- Work request -
Report every line of the data that includes "layer".

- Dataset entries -
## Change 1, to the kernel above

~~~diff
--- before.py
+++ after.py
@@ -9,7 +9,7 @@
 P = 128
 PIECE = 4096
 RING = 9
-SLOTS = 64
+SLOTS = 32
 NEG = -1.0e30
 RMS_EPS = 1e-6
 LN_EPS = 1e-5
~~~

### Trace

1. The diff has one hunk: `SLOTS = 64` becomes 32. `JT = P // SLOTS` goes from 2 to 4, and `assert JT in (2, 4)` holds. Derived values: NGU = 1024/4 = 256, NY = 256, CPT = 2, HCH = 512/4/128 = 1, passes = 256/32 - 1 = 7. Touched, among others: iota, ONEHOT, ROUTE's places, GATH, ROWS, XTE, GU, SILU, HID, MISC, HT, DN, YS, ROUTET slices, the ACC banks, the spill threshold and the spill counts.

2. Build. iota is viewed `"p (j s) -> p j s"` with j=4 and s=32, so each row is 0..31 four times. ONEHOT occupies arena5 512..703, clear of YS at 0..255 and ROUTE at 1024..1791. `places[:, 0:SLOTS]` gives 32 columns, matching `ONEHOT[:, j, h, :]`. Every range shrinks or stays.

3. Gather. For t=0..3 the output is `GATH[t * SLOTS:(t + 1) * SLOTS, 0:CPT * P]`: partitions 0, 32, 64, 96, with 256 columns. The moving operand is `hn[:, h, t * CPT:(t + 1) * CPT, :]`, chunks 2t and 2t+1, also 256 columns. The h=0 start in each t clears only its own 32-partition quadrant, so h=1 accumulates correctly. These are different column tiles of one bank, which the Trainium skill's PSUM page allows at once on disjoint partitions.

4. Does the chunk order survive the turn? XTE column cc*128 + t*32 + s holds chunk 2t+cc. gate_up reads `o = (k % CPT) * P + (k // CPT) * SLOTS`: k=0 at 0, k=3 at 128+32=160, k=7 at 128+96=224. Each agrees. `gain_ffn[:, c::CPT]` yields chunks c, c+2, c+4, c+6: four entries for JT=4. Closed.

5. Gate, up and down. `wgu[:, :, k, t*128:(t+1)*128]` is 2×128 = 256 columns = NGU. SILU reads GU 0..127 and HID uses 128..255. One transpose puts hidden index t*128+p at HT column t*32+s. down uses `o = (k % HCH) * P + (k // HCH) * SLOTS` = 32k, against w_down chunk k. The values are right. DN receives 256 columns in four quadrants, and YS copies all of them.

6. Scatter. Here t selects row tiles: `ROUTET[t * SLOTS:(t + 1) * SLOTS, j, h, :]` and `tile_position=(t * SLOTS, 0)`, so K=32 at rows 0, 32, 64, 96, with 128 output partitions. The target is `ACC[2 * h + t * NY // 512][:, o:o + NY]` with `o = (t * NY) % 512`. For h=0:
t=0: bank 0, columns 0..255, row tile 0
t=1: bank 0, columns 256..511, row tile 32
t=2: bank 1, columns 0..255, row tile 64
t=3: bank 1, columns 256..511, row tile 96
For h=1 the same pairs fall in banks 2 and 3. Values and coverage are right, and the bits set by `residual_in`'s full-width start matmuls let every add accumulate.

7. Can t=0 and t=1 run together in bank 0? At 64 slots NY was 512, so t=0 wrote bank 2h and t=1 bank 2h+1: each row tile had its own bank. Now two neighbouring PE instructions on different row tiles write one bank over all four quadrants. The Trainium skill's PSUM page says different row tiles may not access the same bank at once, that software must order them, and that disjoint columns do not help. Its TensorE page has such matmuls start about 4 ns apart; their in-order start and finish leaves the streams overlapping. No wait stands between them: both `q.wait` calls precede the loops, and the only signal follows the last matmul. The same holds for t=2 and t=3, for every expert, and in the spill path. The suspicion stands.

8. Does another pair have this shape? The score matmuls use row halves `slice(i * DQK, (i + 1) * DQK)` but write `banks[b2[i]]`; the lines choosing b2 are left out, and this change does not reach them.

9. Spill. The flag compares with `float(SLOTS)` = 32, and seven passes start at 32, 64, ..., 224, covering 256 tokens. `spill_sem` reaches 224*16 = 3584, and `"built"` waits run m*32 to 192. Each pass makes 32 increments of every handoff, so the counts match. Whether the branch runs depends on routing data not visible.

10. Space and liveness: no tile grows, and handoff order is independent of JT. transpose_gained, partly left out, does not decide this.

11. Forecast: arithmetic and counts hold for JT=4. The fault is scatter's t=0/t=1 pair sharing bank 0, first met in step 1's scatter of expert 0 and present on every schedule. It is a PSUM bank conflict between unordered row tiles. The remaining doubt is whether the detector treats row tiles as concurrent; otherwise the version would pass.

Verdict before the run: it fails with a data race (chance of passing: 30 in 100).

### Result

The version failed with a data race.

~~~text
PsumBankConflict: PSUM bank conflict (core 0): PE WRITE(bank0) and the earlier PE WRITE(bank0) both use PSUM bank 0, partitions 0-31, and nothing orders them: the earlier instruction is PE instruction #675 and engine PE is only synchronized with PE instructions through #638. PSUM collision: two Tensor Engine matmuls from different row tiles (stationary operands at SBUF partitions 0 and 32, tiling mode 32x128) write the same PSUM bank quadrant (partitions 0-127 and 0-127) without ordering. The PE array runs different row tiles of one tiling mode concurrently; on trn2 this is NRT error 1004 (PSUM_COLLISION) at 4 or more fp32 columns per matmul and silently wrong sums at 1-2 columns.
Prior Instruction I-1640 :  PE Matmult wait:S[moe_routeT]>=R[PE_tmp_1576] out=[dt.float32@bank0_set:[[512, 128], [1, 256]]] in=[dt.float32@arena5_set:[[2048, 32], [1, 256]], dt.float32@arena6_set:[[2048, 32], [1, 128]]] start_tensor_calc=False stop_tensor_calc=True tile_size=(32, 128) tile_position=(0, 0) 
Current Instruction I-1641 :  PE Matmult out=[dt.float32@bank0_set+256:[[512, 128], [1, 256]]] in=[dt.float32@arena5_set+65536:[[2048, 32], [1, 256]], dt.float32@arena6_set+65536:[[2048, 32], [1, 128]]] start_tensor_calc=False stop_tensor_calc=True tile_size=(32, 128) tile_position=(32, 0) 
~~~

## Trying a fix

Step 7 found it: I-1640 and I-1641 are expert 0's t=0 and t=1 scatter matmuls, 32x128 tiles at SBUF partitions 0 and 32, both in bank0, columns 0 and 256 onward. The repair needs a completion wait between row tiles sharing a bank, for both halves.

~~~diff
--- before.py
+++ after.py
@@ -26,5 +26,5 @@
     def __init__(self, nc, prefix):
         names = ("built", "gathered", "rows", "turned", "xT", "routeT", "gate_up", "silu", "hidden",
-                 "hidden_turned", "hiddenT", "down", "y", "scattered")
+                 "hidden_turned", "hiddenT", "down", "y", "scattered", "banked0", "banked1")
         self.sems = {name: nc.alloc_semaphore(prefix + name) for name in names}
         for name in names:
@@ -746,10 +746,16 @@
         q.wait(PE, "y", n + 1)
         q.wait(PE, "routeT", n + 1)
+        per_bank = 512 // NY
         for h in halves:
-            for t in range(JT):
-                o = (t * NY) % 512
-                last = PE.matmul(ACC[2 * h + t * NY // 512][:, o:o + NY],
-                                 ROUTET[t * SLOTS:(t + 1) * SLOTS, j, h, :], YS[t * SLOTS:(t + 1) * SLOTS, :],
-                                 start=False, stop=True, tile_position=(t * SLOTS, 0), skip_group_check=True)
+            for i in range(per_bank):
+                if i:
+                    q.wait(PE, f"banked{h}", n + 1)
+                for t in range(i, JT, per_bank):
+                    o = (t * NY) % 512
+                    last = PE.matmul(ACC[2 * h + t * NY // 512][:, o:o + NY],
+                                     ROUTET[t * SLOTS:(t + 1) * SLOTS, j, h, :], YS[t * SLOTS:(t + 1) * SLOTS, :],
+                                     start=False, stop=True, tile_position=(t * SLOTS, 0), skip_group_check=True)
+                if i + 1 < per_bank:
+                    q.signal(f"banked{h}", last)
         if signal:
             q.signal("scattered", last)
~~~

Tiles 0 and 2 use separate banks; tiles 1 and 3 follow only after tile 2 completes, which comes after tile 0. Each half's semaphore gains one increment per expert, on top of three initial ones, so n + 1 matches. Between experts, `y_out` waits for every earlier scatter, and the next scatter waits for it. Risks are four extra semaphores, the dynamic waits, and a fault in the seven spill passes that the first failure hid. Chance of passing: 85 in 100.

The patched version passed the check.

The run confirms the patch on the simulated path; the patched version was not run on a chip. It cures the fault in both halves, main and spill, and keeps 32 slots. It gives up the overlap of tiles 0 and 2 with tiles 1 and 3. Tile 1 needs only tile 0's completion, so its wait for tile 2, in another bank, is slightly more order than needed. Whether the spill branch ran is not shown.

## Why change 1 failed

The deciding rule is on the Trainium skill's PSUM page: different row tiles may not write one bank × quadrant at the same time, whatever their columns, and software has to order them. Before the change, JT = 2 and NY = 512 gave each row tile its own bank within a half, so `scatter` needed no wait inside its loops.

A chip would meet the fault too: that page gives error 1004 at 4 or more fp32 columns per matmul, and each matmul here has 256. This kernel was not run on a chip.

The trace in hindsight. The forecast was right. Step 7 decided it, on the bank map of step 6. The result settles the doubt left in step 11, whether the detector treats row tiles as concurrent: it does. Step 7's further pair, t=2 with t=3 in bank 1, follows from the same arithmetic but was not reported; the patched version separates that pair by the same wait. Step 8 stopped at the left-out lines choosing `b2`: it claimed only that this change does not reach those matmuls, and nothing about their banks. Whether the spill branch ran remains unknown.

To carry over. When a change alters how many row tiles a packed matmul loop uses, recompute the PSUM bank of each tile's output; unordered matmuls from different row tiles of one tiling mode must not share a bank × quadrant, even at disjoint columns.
...
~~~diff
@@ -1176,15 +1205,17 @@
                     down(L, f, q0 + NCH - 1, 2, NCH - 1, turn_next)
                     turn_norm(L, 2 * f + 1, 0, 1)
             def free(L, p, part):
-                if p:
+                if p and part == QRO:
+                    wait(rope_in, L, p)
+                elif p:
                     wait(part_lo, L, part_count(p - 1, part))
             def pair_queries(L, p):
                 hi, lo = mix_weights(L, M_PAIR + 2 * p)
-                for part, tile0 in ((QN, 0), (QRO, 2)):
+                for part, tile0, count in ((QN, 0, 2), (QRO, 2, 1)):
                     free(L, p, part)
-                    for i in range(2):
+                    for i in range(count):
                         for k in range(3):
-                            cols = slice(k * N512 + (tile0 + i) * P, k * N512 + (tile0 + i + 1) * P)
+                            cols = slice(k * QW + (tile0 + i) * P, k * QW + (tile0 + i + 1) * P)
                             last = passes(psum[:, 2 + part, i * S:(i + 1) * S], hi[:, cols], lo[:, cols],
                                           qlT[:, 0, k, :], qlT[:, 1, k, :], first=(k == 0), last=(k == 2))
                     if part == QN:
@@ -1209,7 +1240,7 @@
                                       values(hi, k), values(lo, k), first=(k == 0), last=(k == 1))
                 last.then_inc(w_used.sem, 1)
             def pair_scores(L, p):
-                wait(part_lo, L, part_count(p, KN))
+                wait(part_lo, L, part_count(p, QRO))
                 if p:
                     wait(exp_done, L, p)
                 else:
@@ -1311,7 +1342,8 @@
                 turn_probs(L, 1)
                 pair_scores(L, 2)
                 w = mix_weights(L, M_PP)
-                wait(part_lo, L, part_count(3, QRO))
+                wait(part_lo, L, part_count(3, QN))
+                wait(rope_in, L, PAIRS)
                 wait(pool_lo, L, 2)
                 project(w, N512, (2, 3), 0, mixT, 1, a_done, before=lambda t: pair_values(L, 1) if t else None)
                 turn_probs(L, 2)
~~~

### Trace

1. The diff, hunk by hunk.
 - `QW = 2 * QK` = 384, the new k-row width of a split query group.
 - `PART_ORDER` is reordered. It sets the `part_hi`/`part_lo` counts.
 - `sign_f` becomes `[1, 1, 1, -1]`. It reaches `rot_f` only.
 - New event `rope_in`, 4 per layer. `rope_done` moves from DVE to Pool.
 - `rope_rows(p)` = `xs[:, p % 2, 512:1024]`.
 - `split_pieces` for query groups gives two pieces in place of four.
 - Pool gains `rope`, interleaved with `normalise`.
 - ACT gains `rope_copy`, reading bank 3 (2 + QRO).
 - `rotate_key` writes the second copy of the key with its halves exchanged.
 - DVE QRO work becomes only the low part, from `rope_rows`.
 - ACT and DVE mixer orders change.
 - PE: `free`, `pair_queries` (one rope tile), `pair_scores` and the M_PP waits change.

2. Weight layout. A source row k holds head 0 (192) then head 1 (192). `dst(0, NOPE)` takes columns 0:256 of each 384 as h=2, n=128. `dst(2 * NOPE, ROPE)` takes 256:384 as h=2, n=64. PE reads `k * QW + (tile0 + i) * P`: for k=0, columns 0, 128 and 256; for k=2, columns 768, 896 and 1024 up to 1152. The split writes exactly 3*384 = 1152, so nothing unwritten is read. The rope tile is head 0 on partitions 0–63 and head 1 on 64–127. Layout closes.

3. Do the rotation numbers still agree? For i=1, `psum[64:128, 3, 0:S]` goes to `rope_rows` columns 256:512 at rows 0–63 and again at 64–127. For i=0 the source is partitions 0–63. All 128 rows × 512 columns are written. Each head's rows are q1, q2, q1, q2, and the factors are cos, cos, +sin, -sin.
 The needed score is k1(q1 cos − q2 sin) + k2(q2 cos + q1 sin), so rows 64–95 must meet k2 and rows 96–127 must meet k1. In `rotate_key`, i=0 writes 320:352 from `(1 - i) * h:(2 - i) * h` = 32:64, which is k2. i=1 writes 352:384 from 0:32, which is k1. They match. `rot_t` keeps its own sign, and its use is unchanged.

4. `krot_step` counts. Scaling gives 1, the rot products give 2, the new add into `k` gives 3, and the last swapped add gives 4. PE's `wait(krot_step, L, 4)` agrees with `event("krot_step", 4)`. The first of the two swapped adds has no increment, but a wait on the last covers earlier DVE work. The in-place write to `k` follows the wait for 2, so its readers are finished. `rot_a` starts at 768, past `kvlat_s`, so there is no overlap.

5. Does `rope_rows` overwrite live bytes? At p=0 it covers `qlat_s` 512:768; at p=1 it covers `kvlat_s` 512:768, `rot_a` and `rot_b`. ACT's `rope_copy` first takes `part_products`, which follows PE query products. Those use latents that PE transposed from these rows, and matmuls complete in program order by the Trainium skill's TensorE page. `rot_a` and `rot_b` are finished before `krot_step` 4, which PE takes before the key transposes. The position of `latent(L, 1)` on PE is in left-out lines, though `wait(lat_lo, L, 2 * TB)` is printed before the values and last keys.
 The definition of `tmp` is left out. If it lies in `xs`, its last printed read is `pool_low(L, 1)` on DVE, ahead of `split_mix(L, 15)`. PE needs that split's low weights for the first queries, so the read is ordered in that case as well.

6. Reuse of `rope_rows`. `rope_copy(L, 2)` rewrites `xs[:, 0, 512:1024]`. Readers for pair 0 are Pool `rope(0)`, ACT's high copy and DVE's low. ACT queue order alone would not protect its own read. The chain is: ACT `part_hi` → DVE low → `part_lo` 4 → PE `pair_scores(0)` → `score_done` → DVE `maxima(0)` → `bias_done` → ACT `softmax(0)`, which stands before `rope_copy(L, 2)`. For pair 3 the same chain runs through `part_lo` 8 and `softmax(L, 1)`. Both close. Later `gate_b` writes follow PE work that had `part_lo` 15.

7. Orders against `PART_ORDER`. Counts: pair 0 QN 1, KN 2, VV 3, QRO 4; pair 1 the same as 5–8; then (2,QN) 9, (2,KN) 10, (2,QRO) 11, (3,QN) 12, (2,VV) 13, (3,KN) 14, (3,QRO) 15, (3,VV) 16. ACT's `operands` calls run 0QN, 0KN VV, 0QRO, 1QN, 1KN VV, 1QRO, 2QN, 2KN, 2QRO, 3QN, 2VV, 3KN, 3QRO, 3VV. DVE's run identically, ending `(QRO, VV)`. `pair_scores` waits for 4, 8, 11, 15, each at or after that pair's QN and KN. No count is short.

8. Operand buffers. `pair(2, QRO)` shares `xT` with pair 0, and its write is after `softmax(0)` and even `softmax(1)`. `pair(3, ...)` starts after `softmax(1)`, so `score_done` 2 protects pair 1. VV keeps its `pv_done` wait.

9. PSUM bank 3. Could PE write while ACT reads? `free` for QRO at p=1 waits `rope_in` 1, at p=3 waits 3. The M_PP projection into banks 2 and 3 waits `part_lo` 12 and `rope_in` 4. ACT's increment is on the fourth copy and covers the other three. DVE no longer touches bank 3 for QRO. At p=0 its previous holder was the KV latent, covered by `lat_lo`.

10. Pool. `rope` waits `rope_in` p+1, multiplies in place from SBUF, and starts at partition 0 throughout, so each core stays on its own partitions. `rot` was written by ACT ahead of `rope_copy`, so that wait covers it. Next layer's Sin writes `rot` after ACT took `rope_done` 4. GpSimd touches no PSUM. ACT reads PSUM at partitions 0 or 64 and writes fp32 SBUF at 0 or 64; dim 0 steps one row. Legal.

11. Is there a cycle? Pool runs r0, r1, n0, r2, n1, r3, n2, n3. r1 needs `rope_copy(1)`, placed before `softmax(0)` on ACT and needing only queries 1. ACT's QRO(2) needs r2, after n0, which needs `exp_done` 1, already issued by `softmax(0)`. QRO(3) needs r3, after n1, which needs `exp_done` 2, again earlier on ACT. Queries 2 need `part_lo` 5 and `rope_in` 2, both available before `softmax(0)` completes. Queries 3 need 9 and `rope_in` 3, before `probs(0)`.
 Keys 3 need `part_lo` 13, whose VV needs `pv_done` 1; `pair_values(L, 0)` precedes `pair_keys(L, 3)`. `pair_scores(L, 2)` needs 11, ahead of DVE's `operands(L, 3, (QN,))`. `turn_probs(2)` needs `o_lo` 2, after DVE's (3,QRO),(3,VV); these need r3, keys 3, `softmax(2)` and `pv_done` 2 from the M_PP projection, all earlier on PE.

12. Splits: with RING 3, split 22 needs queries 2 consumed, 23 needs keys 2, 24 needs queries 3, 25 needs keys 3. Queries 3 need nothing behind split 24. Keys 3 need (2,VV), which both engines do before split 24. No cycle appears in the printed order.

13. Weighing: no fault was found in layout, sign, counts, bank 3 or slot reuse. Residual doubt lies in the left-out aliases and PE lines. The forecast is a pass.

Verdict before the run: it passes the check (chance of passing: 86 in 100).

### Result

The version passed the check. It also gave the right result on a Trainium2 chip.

- Answer -
 - New event `rope_in`, 4 per layer. `rope_done` moves from DVE to Pool.
10. Pool. `rope` waits `rope_in` p+1, multiplies in place from SBUF, and starts at partition 0 throughout, so each core stays on its own partitions. `rot` was written by ACT ahead of `rope_copy`, so that wait covers it. Next layer's Sin writes `rot` after ACT took `rope_done` 4. GpSimd touches no PSUM. ACT reads PSUM at partitions 0 or 64 and writes fp32 SBUF at 0 or 64; dim 0 steps one row. Legal.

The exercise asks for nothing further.